▶ **What to produce**
For this exercise, reproduce the entries below exactly, but only from the line containing "3973.36 us |" through the line containing "1849.6 us, 49% |", both included.

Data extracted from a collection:

□ □ □ □ □

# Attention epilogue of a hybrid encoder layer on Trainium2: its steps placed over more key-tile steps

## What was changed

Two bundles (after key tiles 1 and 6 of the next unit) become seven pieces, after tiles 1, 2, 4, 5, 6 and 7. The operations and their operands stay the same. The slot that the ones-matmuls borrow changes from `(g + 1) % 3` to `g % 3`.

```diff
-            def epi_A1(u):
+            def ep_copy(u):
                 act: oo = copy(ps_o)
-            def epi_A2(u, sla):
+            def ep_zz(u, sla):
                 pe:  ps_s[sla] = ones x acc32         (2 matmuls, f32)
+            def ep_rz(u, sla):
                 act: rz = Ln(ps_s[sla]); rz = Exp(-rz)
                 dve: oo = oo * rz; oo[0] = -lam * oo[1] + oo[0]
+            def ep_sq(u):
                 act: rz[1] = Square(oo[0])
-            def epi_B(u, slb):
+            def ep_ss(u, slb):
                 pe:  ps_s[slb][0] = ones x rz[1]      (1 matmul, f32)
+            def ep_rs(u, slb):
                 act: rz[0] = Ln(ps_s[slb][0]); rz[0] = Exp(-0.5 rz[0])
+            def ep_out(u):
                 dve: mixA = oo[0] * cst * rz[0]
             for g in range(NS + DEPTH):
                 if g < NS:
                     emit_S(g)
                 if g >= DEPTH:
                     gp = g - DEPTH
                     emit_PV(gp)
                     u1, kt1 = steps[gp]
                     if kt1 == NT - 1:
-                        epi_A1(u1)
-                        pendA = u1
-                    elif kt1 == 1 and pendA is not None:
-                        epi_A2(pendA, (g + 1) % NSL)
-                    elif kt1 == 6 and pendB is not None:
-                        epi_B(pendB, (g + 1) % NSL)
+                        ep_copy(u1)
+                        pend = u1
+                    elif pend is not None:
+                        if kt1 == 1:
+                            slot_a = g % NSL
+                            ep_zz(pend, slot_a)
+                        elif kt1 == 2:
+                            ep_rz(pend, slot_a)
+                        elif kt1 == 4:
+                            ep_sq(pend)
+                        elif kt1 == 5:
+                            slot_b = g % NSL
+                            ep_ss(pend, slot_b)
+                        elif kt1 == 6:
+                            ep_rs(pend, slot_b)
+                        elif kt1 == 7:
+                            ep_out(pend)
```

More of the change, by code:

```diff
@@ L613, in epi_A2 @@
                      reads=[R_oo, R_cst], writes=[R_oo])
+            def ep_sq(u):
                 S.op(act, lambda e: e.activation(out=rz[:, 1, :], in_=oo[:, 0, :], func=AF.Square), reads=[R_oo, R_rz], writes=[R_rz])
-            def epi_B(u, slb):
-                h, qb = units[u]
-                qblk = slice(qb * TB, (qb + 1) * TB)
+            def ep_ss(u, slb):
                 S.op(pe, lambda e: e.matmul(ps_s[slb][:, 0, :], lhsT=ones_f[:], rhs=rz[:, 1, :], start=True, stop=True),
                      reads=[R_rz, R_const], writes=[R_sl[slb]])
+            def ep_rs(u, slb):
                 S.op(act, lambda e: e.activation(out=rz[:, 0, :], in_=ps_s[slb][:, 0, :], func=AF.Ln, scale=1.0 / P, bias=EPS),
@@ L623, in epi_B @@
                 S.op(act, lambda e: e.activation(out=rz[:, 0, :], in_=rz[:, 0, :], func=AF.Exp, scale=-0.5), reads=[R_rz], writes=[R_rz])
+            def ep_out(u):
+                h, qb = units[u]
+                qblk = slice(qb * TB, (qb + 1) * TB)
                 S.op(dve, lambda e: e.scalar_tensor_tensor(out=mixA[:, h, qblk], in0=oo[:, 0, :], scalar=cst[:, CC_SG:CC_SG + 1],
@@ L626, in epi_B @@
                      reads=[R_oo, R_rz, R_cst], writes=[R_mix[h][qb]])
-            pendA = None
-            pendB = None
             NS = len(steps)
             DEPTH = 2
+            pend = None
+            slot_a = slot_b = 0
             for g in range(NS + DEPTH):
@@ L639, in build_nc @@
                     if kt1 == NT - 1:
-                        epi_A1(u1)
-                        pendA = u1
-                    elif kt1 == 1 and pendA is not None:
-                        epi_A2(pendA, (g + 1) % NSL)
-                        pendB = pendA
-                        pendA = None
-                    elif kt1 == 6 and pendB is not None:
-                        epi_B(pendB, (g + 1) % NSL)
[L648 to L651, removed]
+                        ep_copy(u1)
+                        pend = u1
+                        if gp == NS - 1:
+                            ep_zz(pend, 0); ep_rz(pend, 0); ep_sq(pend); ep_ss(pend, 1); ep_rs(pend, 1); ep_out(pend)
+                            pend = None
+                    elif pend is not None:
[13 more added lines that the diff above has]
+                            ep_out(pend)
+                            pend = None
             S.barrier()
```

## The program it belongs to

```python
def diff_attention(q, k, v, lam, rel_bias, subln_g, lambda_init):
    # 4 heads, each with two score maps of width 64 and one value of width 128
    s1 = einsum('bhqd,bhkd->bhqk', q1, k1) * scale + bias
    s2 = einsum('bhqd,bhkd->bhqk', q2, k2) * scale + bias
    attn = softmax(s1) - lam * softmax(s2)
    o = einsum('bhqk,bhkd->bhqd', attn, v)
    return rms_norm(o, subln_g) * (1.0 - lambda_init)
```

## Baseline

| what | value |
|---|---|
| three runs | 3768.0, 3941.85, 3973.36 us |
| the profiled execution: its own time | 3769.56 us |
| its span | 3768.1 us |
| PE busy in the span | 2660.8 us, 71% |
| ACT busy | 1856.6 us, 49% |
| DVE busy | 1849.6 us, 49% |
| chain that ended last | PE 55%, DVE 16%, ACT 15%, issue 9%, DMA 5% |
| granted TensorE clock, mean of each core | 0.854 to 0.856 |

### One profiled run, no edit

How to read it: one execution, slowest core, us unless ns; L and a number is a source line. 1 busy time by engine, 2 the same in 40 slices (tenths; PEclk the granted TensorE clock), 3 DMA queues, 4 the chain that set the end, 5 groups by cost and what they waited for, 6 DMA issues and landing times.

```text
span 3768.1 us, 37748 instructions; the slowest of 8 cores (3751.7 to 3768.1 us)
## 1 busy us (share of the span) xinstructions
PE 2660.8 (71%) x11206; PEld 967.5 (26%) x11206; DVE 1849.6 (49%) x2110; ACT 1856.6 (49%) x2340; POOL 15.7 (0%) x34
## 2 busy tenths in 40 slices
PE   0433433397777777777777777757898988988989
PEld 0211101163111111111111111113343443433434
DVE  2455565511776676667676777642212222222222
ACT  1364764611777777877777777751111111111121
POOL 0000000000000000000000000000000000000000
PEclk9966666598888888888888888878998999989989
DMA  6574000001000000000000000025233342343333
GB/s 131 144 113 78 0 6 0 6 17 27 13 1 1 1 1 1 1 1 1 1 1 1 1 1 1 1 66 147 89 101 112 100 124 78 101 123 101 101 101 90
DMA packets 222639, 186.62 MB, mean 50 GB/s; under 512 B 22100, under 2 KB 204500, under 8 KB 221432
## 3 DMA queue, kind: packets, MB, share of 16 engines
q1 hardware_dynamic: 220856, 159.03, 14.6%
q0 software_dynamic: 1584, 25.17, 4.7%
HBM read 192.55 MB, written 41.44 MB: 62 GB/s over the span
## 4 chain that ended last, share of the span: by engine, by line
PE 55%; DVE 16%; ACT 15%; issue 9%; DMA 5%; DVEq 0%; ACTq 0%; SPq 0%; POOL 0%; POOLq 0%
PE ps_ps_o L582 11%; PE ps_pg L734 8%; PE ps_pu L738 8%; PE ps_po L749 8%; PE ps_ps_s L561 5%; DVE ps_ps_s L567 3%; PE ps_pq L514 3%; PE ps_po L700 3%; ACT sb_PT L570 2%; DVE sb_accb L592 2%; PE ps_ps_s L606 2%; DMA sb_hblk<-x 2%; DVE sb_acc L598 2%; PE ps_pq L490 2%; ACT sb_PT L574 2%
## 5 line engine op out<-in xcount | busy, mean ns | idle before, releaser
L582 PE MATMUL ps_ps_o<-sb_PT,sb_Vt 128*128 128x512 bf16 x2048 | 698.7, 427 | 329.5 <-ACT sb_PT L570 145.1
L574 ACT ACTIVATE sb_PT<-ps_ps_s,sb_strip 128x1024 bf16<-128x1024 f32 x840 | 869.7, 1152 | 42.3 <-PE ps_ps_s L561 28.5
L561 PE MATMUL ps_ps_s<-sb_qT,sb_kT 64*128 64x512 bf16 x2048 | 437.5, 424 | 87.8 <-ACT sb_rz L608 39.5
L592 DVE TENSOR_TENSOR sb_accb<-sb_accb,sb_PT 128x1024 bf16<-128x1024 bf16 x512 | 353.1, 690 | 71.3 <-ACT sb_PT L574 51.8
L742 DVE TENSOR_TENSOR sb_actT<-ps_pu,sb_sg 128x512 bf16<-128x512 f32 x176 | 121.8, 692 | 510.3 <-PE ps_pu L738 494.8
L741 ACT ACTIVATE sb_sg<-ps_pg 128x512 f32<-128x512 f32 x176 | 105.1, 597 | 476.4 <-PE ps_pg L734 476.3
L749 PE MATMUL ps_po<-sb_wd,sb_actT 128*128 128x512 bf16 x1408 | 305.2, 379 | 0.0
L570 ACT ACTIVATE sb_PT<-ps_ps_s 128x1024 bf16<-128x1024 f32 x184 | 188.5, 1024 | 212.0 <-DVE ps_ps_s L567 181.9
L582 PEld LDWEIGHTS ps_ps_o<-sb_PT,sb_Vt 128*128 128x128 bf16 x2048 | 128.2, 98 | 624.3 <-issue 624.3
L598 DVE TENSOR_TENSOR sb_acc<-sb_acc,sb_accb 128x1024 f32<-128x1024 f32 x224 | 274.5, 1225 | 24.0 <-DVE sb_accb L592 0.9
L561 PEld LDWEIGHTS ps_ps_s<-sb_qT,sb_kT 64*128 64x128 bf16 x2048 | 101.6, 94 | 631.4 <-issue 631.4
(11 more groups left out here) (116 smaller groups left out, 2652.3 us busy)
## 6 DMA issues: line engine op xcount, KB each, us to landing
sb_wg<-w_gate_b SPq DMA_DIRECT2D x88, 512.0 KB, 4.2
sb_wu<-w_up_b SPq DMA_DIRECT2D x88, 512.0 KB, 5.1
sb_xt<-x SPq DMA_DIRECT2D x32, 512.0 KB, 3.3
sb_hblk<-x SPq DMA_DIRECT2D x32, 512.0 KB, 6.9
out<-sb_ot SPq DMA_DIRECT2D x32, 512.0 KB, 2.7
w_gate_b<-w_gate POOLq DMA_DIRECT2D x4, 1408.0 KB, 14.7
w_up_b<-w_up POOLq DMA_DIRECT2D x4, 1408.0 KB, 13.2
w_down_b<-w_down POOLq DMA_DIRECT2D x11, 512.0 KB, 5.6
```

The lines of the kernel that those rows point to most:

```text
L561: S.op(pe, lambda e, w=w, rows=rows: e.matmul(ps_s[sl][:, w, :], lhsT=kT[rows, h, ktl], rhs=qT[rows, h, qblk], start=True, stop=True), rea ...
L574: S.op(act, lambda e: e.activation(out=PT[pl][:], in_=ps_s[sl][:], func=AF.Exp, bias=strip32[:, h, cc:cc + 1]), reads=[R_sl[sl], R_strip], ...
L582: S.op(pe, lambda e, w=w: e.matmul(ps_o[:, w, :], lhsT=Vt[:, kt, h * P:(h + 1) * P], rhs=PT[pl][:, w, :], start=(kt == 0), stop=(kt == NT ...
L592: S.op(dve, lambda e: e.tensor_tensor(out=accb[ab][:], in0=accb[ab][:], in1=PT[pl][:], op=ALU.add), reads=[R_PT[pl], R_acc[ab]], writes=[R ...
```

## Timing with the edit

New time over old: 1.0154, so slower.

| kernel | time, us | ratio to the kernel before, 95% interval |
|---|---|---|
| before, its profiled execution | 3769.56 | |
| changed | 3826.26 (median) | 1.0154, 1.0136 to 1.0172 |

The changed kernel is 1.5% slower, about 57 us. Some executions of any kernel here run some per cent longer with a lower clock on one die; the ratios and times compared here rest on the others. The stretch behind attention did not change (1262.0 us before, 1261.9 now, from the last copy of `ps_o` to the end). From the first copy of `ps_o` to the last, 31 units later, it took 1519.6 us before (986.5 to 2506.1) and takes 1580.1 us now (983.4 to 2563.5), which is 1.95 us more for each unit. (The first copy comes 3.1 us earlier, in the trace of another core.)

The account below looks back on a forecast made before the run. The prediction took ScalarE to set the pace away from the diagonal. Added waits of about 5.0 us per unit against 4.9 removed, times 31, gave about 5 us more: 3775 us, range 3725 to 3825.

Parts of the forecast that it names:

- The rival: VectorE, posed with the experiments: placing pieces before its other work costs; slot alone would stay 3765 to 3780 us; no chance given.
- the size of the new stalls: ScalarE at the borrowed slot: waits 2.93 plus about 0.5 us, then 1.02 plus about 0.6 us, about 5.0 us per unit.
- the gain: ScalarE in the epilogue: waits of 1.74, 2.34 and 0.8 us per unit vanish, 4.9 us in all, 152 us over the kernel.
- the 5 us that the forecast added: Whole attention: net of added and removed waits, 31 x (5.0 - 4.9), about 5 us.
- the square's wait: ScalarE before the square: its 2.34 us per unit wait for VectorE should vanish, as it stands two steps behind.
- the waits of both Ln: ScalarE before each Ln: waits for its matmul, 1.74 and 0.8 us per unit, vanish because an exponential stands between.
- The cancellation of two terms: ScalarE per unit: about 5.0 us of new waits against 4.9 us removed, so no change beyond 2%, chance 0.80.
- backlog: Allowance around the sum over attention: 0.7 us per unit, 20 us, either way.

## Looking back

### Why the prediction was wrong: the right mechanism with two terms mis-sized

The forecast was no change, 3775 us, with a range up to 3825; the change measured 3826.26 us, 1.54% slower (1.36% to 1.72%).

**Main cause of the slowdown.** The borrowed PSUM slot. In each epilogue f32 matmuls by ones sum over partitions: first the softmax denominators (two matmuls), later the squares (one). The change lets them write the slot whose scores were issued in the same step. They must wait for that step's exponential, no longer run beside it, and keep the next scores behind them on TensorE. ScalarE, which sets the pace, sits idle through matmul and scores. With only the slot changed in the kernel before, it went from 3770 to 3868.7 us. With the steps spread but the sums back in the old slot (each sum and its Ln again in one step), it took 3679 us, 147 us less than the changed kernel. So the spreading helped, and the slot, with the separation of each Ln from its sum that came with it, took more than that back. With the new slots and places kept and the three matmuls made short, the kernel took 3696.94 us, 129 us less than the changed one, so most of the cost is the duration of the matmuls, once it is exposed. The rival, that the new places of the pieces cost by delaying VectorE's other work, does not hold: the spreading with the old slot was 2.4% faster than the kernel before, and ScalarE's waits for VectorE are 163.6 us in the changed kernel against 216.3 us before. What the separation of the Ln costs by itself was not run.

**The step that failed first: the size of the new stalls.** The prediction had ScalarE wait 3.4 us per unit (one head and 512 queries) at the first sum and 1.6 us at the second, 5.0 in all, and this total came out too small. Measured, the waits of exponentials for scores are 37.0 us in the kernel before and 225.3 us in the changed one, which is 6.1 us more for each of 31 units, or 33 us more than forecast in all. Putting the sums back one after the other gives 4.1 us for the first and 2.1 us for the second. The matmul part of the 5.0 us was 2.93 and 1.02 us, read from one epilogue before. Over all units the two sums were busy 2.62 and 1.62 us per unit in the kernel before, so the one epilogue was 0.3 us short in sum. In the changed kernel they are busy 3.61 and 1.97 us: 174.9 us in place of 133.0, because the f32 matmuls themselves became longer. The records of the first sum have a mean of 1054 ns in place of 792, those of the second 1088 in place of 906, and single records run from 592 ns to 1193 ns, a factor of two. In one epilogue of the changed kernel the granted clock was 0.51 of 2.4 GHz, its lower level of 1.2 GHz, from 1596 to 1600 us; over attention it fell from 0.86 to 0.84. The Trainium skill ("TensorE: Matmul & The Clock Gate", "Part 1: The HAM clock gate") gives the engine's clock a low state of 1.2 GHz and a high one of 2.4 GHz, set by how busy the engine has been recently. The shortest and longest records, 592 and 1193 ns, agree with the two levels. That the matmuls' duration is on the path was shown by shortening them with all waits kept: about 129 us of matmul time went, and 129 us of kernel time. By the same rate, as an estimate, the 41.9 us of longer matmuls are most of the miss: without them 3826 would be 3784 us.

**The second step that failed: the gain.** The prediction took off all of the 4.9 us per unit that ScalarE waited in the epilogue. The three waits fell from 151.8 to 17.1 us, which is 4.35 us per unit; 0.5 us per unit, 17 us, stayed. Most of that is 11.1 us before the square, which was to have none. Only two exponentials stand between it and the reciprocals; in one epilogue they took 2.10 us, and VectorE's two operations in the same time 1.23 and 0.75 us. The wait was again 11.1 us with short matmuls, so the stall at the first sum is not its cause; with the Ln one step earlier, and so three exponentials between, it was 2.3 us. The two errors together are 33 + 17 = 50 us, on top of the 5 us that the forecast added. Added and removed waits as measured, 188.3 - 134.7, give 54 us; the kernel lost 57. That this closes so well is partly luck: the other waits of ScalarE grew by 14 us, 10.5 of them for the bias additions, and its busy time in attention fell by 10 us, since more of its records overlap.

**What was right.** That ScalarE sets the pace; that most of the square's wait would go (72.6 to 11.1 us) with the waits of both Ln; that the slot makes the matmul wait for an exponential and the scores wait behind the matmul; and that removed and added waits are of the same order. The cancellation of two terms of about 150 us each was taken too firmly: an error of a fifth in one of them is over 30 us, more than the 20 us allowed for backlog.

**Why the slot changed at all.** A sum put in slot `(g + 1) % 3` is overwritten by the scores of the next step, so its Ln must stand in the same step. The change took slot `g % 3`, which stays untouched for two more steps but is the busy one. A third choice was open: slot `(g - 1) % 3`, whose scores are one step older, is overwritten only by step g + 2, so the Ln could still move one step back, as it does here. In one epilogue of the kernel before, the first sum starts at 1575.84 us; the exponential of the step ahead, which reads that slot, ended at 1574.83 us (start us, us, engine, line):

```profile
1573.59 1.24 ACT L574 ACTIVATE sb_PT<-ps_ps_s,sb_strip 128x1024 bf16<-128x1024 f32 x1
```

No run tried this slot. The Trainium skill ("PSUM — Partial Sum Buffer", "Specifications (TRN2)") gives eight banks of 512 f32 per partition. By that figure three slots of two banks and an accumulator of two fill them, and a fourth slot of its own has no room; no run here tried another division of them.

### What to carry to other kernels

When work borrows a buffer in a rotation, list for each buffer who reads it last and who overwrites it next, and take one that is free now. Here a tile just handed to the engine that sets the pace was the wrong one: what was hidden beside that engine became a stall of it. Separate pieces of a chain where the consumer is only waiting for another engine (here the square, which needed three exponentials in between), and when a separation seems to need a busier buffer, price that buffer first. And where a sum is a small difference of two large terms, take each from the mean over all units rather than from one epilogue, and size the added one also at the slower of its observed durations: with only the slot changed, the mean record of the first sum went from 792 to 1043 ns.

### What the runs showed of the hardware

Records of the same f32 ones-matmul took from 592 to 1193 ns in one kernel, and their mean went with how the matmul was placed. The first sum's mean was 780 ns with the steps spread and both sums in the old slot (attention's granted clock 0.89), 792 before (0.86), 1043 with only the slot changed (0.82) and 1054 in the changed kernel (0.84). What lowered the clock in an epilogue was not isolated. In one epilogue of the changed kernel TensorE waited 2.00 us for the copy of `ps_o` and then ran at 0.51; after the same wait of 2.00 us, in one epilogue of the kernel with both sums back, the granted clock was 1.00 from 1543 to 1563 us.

□ □ □ □ □

▶ **Solution to the problem**
| three runs | 3768.0, 3941.85, 3973.36 us |
| the profiled execution: its own time | 3769.56 us |
| its span | 3768.1 us |
| PE busy in the span | 2660.8 us, 71% |
| ACT busy | 1856.6 us, 49% |
| DVE busy | 1849.6 us, 49% |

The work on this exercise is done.